Directions for this task:
Exactly the lines below from the one with "DEEPNORM_ALPHA = (2 * DEPTH) ** 0.25" up to and including the one with "for name, (base, spread)" make up the answer, with nothing else added.

Record set:
BEGIN
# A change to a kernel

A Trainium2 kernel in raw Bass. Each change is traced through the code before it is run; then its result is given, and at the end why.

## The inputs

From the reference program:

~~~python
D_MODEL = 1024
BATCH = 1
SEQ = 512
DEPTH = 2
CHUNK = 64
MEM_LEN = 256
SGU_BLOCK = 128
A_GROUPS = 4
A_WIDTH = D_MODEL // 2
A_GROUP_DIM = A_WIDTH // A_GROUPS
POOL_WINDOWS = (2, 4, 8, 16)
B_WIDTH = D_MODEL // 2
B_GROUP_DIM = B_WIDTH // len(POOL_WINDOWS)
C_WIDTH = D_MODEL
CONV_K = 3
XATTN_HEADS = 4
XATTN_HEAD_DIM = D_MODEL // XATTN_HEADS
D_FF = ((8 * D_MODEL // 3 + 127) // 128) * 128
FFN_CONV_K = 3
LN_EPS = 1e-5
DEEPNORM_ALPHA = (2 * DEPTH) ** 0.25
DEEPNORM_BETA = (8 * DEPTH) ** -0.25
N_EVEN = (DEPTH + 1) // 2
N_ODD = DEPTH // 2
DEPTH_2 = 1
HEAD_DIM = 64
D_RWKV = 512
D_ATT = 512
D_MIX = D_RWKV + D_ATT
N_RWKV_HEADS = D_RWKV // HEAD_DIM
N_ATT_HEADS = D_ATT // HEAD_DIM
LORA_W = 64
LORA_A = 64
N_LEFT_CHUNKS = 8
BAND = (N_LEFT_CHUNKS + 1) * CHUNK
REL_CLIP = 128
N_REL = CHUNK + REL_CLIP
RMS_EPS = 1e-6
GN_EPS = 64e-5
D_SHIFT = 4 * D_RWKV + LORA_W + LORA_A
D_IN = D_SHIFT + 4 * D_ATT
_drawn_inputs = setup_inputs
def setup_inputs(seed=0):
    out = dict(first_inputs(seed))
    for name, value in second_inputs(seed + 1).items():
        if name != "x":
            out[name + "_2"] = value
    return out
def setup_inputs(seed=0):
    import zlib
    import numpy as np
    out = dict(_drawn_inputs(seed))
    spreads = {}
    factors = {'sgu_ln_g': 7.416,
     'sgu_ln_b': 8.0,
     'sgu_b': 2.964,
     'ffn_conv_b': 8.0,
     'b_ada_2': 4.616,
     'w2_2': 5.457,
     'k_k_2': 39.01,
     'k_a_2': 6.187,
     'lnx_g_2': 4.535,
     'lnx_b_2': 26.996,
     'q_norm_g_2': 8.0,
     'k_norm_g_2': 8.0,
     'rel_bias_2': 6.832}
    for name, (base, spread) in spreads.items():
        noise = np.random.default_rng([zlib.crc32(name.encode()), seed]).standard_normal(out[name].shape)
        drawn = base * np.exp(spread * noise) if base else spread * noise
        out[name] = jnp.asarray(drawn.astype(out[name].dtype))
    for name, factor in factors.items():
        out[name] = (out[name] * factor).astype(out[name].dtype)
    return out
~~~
END
Response to the exercise:
DEEPNORM_ALPHA = (2 * DEPTH) ** 0.25
DEEPNORM_BETA = (8 * DEPTH) ** -0.25
N_EVEN = (DEPTH + 1) // 2
N_ODD = DEPTH // 2
DEPTH_2 = 1
HEAD_DIM = 64
D_RWKV = 512
D_ATT = 512
D_MIX = D_RWKV + D_ATT
N_RWKV_HEADS = D_RWKV // HEAD_DIM
N_ATT_HEADS = D_ATT // HEAD_DIM
LORA_W = 64
LORA_A = 64
N_LEFT_CHUNKS = 8
BAND = (N_LEFT_CHUNKS + 1) * CHUNK
REL_CLIP = 128
N_REL = CHUNK + REL_CLIP
RMS_EPS = 1e-6
GN_EPS = 64e-5
D_SHIFT = 4 * D_RWKV + LORA_W + LORA_A
D_IN = D_SHIFT + 4 * D_ATT
_drawn_inputs = setup_inputs
def setup_inputs(seed=0):
    out = dict(first_inputs(seed))
    for name, value in second_inputs(seed + 1).items():
        if name != "x":
            out[name + "_2"] = value
    return out
def setup_inputs(seed=0):
    import zlib
    import numpy as np
    out = dict(_drawn_inputs(seed))
    spreads = {}
    factors = {'sgu_ln_g': 7.416,
     'sgu_ln_b': 8.0,
     'sgu_b': 2.964,
     'ffn_conv_b': 8.0,
     'b_ada_2': 4.616,
     'w2_2': 5.457,
     'k_k_2': 39.01,
     'k_a_2': 6.187,
     'lnx_g_2': 4.535,
     'lnx_b_2': 26.996,
     'q_norm_g_2': 8.0,
     'k_norm_g_2': 8.0,
     'rel_bias_2': 6.832}
    for name, (base, spread) in spreads.items():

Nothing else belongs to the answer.